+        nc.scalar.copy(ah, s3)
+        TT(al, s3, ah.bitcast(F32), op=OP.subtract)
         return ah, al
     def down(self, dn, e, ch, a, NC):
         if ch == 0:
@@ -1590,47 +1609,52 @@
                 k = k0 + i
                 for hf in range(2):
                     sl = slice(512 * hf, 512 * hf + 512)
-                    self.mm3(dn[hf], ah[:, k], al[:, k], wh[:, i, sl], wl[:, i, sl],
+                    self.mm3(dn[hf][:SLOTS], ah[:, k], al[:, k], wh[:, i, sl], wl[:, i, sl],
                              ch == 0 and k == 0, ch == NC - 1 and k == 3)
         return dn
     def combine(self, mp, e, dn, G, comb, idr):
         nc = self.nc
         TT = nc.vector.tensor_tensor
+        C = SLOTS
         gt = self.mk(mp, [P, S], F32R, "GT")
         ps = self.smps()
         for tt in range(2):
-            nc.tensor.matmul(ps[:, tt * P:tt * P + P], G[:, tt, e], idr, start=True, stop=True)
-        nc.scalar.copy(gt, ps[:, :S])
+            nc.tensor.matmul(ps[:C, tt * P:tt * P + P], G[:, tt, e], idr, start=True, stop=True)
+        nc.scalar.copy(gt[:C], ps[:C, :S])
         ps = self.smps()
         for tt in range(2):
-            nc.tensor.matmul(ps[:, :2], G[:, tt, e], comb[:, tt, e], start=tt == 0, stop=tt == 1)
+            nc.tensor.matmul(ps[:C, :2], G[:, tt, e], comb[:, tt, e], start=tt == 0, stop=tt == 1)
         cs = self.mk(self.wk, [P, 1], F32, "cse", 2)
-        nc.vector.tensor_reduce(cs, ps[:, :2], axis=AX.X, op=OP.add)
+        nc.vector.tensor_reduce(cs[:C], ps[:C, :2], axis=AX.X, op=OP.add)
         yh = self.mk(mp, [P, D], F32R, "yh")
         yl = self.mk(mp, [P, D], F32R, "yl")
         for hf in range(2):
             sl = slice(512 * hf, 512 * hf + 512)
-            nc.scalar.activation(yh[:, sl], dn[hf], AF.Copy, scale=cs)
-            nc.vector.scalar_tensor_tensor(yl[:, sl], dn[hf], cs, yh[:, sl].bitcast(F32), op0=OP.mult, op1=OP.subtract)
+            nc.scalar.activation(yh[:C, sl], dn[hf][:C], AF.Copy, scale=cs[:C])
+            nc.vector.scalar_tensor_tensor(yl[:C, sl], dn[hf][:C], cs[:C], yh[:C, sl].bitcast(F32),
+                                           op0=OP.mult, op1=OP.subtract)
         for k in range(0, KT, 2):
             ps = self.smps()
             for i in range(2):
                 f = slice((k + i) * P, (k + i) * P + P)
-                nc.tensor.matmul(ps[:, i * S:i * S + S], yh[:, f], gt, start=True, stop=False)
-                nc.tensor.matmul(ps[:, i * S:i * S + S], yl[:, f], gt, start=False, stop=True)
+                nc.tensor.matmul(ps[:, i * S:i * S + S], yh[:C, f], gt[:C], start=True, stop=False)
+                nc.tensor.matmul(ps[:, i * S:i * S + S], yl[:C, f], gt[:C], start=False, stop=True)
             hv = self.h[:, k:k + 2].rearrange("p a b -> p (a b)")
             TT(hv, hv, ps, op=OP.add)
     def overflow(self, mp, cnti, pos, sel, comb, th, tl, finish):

▶ WORK INSTRUCTION: Whenever the word "SLOTS" appears in a line of the listing, copy out that line.

▶ OUTPUT BELOW:
+                    self.mm3(dn[hf][:SLOTS], ah[:, k], al[:, k], wh[:, i, sl], wl[:, i, sl],
+        C = SLOTS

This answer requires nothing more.